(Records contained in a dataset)

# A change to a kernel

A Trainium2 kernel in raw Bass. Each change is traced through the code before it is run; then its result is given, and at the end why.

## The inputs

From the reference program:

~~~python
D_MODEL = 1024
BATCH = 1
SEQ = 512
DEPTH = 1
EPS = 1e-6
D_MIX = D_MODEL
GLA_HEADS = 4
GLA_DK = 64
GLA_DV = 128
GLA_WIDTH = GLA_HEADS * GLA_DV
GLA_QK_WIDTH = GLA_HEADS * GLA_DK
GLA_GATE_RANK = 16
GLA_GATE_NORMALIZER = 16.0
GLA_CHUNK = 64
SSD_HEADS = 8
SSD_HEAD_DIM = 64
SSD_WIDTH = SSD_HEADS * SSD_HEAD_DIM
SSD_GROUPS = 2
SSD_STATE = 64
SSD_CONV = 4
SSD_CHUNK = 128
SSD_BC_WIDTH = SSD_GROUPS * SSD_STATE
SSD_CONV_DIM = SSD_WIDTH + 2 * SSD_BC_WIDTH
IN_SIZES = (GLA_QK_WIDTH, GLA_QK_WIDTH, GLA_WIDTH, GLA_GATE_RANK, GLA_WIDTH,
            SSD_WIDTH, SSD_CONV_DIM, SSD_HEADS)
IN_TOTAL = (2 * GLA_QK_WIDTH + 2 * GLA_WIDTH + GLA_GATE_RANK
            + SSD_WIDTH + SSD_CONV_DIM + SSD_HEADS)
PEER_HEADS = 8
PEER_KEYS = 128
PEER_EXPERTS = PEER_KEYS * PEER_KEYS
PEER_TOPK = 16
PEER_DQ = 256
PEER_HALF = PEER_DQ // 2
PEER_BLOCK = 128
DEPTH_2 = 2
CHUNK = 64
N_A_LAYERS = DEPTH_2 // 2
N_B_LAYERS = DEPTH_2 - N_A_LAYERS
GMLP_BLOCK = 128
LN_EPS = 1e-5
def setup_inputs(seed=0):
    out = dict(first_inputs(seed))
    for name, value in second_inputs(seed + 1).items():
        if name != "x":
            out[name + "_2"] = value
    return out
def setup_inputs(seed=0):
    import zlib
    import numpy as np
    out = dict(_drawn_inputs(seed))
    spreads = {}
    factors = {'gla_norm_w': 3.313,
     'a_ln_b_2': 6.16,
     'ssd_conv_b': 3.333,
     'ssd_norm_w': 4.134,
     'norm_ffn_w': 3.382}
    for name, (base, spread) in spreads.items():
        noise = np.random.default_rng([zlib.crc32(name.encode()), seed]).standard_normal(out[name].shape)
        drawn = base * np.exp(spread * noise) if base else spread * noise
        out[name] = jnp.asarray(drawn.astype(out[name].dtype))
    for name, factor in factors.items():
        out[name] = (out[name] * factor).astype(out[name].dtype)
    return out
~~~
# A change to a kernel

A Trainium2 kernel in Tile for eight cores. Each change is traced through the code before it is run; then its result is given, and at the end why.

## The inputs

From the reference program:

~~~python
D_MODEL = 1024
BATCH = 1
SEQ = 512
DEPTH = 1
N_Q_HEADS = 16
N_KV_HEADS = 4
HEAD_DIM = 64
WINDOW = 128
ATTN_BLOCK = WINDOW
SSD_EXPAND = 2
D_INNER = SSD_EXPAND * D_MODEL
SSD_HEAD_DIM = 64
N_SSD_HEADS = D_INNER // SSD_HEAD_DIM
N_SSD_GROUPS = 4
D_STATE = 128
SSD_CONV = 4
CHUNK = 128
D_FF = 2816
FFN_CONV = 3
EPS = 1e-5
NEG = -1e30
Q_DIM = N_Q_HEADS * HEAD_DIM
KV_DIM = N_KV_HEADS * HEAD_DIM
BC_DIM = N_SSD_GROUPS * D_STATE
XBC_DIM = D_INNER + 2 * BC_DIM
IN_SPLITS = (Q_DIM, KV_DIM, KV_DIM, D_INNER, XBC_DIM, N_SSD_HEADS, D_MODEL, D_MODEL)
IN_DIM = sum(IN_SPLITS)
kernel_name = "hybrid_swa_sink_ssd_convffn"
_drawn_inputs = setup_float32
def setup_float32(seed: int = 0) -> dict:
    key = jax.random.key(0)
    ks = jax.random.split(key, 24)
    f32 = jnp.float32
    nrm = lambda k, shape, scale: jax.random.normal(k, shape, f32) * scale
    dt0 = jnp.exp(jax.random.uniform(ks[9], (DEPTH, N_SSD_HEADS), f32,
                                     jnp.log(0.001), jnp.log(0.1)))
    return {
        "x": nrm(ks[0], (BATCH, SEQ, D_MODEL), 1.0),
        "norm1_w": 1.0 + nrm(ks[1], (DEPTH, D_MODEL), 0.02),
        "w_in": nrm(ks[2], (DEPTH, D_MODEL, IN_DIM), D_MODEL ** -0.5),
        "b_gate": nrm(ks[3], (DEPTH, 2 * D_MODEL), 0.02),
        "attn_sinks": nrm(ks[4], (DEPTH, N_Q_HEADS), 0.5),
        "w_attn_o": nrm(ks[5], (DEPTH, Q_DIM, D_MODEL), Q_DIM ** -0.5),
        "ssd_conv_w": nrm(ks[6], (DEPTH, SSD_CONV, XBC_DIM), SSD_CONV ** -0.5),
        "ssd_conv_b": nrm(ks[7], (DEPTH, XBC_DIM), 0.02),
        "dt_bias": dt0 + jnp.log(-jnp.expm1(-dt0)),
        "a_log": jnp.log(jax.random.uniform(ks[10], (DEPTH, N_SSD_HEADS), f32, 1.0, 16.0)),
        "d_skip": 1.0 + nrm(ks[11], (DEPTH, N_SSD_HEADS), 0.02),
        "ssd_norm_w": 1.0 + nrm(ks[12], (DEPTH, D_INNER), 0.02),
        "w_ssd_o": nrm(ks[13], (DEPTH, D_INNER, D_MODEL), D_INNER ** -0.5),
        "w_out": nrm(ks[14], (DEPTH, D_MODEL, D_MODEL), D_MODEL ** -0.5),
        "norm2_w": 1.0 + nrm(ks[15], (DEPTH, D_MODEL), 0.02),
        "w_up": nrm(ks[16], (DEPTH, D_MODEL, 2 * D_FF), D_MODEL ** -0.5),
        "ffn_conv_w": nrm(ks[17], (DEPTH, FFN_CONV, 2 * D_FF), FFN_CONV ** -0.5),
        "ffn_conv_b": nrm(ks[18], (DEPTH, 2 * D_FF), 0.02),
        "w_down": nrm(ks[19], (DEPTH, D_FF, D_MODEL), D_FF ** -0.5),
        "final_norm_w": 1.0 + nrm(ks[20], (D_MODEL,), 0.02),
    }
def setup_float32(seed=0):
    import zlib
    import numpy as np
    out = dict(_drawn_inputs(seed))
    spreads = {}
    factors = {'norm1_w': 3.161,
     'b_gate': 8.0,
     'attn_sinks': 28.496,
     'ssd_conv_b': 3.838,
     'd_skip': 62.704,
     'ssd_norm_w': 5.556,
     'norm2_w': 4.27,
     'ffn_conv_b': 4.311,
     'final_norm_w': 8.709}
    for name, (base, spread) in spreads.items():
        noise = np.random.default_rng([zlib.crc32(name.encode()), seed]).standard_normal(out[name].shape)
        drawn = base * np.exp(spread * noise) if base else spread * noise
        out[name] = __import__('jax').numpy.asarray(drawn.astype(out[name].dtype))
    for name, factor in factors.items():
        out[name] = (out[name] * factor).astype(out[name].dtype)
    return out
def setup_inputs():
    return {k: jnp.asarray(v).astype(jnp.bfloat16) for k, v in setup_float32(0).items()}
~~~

TASK INSTRUCTIONS:
Write out each line exactly, beginning at the one with "jnp.asarray(v).astype(jnp.bfloat16) for k, v" and ending at the final line of the records above, with nothing added.

WRITTEN REPLY:
    return {k: jnp.asarray(v).astype(jnp.bfloat16) for k, v in setup_float32(0).items()}
~~~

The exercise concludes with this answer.